WHAT NEEDS TO BE DONE → Scan the records for the word "offset". Report each line where it occurs.

PROVIDED RECORDS →

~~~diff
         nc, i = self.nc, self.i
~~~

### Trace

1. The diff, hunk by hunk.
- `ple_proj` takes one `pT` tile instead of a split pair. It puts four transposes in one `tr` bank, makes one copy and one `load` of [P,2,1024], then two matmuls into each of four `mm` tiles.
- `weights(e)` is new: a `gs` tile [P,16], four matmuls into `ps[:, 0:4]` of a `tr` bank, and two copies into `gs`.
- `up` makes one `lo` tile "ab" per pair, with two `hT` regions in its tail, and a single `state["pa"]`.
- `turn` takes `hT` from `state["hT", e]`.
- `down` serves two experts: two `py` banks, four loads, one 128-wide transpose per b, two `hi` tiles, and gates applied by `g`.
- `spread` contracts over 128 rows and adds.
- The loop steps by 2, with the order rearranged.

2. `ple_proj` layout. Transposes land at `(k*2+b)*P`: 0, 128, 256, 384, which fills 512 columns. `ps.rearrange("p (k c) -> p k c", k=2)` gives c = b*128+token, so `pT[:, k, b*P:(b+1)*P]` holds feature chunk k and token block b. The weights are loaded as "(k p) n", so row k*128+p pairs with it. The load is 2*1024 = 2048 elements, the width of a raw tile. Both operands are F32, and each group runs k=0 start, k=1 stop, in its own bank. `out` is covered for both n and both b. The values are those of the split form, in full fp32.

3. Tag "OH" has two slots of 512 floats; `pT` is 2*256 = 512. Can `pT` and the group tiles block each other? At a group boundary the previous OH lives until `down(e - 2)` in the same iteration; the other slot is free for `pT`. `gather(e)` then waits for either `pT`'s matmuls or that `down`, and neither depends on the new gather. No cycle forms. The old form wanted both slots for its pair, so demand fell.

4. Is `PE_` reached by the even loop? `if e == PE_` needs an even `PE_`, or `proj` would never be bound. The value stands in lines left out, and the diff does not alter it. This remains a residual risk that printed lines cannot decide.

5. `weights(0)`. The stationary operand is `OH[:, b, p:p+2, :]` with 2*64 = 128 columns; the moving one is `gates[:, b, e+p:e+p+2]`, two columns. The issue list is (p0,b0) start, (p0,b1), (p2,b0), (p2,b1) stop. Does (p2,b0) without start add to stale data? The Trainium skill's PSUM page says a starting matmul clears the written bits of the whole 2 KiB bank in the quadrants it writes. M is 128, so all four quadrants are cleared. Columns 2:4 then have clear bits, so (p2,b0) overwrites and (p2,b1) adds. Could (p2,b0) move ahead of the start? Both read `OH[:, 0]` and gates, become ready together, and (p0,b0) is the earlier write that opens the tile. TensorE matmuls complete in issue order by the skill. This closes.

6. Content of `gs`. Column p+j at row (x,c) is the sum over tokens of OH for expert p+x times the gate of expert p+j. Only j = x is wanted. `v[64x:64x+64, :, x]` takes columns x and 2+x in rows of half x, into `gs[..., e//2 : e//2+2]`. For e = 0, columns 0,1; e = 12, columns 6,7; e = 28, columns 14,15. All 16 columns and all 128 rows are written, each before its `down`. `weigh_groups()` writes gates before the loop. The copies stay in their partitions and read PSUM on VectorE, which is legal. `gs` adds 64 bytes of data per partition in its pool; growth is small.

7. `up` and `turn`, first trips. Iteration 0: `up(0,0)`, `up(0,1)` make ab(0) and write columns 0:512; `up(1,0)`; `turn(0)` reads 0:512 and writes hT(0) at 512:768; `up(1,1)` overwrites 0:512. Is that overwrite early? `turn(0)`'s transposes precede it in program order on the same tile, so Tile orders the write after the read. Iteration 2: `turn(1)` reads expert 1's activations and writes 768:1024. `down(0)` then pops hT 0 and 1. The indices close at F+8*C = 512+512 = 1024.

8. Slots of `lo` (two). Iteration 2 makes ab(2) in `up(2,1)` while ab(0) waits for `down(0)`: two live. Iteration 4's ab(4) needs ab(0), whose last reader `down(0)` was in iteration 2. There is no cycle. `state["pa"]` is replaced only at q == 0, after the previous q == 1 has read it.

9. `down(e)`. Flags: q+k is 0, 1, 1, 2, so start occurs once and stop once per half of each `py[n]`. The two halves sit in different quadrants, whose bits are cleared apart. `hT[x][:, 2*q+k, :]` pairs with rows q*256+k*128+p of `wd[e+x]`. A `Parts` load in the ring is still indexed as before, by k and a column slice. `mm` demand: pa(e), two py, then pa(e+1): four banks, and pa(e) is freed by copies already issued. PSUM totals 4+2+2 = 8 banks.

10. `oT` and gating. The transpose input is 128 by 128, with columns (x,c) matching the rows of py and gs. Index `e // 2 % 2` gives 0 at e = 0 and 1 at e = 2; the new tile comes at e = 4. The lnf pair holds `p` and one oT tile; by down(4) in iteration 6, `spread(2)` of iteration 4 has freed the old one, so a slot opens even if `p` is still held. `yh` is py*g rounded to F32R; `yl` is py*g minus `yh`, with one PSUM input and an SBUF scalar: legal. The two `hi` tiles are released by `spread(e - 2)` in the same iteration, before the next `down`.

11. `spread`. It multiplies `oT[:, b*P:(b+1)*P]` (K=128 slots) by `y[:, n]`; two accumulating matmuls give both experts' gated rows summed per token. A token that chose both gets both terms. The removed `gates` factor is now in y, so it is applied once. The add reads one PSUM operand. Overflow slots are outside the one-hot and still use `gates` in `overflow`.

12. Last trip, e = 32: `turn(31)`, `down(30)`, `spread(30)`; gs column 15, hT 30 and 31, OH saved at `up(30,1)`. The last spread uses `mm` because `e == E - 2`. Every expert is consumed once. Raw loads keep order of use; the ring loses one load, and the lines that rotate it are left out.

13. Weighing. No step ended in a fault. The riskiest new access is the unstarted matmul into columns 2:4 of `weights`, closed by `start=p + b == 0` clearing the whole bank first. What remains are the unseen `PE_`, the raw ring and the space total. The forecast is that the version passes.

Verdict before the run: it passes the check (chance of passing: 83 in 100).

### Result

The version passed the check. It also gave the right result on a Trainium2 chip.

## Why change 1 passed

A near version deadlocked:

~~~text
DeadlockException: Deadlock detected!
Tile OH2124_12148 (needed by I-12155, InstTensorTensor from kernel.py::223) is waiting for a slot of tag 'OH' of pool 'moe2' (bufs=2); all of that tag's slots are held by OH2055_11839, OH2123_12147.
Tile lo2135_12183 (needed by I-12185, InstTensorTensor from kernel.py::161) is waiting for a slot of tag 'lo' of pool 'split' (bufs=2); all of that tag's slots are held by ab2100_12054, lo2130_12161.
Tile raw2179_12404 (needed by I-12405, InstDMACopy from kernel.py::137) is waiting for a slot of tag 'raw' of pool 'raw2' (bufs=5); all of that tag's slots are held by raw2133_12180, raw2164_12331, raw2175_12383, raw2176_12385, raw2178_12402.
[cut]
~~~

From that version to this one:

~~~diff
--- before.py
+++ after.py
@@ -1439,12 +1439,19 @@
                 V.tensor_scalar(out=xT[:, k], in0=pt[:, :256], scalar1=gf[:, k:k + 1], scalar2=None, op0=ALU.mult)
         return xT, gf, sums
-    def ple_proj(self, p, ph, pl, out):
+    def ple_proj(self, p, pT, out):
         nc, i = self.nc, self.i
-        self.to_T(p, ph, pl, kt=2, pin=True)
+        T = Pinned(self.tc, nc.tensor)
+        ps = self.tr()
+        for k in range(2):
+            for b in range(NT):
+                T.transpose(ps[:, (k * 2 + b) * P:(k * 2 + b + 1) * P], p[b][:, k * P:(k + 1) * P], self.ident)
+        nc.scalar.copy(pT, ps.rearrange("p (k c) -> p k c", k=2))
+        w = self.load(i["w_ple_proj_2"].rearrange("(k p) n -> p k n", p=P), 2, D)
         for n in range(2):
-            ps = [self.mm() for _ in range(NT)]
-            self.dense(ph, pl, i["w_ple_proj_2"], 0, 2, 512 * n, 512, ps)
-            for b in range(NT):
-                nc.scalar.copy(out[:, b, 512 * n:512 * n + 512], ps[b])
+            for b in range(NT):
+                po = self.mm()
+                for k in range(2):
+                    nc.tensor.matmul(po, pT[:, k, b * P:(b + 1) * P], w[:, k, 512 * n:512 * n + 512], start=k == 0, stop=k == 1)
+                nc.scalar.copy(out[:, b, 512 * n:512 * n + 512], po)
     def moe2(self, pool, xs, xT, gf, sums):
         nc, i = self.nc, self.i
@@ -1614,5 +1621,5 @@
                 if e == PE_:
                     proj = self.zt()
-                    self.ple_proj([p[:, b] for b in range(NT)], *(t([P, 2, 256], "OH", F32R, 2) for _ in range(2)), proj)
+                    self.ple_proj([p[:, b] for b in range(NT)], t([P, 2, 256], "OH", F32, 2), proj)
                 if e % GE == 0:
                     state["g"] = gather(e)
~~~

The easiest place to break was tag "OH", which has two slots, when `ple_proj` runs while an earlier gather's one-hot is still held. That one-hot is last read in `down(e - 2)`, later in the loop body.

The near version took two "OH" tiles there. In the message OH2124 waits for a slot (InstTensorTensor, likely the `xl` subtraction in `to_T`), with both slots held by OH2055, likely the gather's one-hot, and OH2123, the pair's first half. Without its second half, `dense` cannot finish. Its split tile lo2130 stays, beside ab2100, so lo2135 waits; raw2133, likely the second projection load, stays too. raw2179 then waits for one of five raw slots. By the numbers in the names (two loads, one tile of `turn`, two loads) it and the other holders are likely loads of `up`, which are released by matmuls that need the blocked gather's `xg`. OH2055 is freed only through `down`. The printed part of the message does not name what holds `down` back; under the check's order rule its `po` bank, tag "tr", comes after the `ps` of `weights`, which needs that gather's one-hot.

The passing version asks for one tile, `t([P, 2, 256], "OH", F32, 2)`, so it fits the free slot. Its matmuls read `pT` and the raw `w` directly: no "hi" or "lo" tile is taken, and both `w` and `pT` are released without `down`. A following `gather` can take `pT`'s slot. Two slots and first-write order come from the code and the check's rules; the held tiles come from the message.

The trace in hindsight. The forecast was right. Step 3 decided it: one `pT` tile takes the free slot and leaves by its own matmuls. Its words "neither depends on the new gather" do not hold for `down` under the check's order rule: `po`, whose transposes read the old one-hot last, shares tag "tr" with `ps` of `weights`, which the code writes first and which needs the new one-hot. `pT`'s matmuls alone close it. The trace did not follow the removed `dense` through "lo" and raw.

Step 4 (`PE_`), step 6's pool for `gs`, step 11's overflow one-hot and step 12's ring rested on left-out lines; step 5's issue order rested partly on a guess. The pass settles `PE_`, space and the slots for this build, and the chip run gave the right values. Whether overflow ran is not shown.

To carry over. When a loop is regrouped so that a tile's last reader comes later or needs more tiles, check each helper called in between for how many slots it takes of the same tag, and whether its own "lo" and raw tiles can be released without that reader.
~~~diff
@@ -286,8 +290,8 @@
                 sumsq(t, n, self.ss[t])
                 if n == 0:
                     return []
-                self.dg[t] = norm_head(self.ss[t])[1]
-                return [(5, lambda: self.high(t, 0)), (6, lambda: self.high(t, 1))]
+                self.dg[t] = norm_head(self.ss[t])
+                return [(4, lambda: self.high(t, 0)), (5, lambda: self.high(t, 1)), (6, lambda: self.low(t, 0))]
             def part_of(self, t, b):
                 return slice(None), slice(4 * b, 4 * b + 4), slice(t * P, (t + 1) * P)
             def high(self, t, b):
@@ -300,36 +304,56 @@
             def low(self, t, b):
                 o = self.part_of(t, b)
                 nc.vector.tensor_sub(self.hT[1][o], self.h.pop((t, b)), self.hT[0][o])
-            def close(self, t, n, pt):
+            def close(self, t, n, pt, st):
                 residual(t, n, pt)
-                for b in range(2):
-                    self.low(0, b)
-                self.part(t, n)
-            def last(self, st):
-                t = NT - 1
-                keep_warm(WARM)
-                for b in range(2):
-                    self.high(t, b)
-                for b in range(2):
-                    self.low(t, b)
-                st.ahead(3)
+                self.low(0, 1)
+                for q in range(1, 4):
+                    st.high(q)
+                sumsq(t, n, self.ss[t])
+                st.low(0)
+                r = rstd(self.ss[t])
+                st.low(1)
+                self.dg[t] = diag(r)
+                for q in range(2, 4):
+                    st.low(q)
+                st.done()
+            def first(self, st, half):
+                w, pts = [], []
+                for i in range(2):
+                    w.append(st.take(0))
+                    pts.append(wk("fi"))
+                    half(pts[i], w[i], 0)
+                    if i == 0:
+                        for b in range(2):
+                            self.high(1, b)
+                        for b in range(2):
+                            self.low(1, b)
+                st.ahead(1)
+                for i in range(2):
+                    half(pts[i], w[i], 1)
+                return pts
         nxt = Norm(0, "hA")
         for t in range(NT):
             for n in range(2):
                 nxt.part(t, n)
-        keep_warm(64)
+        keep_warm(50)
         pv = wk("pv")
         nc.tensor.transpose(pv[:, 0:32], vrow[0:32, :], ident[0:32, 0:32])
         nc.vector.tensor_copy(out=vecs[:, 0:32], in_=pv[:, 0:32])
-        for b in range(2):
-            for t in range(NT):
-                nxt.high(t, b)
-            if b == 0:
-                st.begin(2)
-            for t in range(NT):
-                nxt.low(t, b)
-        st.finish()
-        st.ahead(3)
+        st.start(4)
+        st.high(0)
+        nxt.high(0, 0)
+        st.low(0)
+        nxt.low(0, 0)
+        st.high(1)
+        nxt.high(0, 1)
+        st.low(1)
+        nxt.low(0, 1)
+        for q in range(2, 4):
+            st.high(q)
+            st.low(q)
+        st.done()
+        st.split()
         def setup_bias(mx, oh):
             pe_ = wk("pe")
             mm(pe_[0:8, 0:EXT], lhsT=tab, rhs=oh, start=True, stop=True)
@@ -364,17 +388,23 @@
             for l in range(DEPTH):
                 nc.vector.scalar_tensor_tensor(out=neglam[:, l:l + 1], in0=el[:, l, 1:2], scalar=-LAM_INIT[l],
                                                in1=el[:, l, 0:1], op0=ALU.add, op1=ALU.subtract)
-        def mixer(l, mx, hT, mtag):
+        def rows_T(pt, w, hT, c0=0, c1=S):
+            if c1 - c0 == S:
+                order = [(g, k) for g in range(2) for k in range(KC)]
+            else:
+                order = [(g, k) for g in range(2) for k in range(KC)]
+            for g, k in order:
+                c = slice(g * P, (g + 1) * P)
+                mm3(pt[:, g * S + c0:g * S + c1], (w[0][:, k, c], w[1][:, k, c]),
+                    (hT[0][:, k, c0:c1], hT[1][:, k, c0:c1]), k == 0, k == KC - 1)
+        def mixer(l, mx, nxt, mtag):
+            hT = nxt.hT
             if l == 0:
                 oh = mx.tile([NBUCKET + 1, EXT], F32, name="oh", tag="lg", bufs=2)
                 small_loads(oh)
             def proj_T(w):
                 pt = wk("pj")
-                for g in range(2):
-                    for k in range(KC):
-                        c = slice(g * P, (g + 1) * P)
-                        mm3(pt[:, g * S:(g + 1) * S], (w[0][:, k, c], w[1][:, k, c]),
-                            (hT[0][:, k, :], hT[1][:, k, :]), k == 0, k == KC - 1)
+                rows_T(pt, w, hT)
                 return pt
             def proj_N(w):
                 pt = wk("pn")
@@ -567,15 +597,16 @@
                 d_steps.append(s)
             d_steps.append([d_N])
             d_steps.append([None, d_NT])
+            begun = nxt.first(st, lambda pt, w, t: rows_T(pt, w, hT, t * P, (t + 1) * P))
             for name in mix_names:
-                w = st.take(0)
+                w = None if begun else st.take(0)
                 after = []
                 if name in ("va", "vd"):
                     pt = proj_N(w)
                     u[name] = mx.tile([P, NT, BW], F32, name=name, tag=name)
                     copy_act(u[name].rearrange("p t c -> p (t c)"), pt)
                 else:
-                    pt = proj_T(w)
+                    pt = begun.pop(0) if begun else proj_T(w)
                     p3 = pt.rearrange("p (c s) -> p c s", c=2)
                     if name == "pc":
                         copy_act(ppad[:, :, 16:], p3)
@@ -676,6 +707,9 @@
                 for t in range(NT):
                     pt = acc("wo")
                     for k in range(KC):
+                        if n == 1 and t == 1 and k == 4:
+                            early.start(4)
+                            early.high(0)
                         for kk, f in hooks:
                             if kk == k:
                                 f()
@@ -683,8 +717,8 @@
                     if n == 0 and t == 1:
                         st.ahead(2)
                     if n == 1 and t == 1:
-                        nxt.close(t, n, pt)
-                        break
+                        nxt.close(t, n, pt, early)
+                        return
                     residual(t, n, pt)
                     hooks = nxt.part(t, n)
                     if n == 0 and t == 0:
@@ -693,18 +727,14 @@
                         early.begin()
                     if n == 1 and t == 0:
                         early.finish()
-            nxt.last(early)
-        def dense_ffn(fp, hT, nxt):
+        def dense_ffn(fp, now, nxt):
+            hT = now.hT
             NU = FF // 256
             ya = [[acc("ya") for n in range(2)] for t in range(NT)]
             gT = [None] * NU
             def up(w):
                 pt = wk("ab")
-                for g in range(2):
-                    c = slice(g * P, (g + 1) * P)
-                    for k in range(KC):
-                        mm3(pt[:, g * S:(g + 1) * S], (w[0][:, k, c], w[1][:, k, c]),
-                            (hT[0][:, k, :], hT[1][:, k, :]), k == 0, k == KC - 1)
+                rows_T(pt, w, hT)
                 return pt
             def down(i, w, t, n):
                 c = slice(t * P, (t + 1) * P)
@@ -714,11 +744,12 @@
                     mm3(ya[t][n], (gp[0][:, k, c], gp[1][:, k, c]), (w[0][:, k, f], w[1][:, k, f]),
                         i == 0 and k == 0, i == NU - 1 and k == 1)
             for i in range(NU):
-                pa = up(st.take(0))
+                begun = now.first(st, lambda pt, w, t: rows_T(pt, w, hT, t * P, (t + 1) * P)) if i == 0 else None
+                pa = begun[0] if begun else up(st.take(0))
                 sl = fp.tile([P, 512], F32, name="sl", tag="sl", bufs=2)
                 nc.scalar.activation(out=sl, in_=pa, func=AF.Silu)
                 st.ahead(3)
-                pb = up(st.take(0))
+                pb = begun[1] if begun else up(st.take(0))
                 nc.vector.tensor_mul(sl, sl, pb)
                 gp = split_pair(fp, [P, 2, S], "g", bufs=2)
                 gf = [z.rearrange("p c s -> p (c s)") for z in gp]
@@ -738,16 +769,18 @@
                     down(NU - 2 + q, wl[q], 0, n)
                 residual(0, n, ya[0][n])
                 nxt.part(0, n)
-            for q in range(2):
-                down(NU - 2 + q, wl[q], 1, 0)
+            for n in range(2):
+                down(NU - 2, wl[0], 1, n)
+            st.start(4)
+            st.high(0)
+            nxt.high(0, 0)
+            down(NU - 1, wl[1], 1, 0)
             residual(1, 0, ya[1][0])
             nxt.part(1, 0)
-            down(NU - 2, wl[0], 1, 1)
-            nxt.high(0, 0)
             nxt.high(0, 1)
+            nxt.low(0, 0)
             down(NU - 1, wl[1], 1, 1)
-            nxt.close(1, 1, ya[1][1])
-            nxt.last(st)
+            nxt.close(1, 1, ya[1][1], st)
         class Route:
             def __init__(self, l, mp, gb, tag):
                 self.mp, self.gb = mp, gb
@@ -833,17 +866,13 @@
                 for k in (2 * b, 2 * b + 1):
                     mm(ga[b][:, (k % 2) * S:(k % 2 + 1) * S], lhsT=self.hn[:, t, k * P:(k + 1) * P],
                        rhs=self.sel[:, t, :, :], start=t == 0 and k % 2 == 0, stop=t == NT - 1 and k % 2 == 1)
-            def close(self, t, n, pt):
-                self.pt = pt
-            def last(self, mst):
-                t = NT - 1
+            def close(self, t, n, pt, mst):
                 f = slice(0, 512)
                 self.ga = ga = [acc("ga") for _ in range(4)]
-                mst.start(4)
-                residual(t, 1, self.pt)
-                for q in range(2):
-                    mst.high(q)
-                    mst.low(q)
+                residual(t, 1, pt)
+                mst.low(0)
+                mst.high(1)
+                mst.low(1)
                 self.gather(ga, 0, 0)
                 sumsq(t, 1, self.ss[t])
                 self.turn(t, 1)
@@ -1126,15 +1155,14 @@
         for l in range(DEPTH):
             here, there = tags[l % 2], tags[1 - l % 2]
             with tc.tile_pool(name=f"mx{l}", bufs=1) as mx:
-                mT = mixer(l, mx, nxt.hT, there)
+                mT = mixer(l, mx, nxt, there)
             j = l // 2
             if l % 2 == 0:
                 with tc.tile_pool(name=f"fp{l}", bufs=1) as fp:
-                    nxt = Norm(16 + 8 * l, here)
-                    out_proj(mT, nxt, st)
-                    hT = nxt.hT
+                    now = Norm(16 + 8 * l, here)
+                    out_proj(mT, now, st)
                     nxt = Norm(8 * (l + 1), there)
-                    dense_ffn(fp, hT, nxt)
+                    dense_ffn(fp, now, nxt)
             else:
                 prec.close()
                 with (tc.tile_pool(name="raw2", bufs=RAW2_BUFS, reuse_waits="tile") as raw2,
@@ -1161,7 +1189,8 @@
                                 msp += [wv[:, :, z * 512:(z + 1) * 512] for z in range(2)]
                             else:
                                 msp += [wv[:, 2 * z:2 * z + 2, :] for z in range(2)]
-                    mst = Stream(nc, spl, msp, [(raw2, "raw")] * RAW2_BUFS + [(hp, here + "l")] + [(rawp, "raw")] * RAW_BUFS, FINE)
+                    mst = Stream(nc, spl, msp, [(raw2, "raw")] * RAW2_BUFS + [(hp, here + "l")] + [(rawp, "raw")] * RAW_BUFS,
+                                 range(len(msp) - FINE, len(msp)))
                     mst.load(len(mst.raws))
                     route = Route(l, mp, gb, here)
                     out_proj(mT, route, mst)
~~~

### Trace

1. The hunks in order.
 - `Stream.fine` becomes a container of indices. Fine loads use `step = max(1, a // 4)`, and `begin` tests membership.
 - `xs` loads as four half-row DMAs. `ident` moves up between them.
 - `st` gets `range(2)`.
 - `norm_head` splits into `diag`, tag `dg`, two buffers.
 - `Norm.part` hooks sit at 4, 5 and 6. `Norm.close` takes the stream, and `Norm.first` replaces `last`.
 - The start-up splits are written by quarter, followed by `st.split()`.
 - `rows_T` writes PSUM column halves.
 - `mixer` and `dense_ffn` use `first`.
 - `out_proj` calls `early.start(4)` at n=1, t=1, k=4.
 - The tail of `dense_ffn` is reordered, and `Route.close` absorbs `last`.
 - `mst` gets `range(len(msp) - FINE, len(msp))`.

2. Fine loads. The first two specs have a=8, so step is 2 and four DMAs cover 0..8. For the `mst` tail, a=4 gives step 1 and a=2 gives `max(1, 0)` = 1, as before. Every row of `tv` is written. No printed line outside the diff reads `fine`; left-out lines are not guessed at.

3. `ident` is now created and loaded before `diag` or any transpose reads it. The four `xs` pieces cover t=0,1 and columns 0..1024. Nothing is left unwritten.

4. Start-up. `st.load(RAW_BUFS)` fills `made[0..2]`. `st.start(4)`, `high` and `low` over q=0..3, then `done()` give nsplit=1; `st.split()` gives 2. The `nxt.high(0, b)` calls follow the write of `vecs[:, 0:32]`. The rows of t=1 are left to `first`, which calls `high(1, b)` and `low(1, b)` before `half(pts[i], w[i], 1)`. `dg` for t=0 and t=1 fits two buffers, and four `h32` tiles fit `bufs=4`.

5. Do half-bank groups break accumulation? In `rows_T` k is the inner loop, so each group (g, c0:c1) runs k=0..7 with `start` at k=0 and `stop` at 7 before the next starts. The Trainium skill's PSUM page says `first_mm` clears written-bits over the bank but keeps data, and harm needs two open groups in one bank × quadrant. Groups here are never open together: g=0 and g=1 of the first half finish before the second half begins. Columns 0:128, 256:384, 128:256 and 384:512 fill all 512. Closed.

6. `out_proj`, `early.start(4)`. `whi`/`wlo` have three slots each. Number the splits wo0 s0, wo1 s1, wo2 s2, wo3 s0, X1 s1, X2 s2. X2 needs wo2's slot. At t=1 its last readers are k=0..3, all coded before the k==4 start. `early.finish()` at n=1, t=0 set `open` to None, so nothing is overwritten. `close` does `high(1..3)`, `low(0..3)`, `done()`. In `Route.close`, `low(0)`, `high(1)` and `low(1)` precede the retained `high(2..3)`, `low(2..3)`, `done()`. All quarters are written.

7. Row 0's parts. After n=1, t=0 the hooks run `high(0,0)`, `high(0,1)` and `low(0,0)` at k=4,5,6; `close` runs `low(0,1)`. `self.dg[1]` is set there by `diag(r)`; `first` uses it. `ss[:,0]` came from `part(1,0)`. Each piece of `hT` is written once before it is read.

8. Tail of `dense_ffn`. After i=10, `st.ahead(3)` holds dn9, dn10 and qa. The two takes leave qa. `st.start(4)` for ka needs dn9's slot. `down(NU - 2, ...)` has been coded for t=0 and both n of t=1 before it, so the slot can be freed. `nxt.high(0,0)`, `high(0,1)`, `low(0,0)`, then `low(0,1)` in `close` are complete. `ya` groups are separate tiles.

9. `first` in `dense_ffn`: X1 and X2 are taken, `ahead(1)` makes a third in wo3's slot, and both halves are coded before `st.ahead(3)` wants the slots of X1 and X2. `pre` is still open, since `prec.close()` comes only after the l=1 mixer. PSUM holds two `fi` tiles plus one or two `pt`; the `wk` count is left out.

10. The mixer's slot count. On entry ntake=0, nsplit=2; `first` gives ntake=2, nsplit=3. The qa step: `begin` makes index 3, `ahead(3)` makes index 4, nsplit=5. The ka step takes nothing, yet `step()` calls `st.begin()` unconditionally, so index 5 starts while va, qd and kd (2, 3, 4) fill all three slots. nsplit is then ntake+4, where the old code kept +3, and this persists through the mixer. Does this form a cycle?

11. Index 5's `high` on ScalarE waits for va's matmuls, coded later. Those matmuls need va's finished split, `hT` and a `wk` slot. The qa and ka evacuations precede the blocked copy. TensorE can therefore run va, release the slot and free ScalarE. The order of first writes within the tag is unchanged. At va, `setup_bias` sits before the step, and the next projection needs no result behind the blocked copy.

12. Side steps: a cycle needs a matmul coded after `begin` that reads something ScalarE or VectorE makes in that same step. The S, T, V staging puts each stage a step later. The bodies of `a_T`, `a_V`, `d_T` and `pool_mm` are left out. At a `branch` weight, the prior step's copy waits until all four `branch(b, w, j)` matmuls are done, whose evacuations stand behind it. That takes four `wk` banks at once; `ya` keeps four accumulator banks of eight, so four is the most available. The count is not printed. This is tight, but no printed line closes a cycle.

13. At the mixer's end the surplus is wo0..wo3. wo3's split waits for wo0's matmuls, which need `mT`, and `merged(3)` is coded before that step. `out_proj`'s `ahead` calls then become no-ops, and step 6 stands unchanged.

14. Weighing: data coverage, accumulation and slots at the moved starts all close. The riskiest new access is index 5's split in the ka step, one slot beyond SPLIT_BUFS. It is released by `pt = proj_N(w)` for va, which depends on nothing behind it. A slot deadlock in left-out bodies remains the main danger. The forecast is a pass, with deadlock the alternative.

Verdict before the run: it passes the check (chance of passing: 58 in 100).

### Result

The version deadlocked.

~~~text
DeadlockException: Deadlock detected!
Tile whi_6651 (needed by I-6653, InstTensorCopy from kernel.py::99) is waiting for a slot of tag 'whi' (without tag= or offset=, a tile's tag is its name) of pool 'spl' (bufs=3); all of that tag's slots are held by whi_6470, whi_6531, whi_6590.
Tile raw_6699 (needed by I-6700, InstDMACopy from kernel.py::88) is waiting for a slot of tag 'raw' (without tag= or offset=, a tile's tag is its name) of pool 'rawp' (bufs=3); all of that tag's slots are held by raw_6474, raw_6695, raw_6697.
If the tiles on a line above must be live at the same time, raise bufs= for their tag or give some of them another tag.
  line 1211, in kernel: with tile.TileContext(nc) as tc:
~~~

RESPONSE AREA →
Tile whi_6651 (needed by I-6653, InstTensorCopy from kernel.py::99) is waiting for a slot of tag 'whi' (without tag= or offset=, a tile's tag is its name) of pool 'spl' (bufs=3); all of that tag's slots are held by whi_6470, whi_6531, whi_6590.
Tile raw_6699 (needed by I-6700, InstDMACopy from kernel.py::88) is waiting for a slot of tag 'raw' (without tag= or offset=, a tile's tag is its name) of pool 'rawp' (bufs=3); all of that tag's slots are held by raw_6474, raw_6695, raw_6697.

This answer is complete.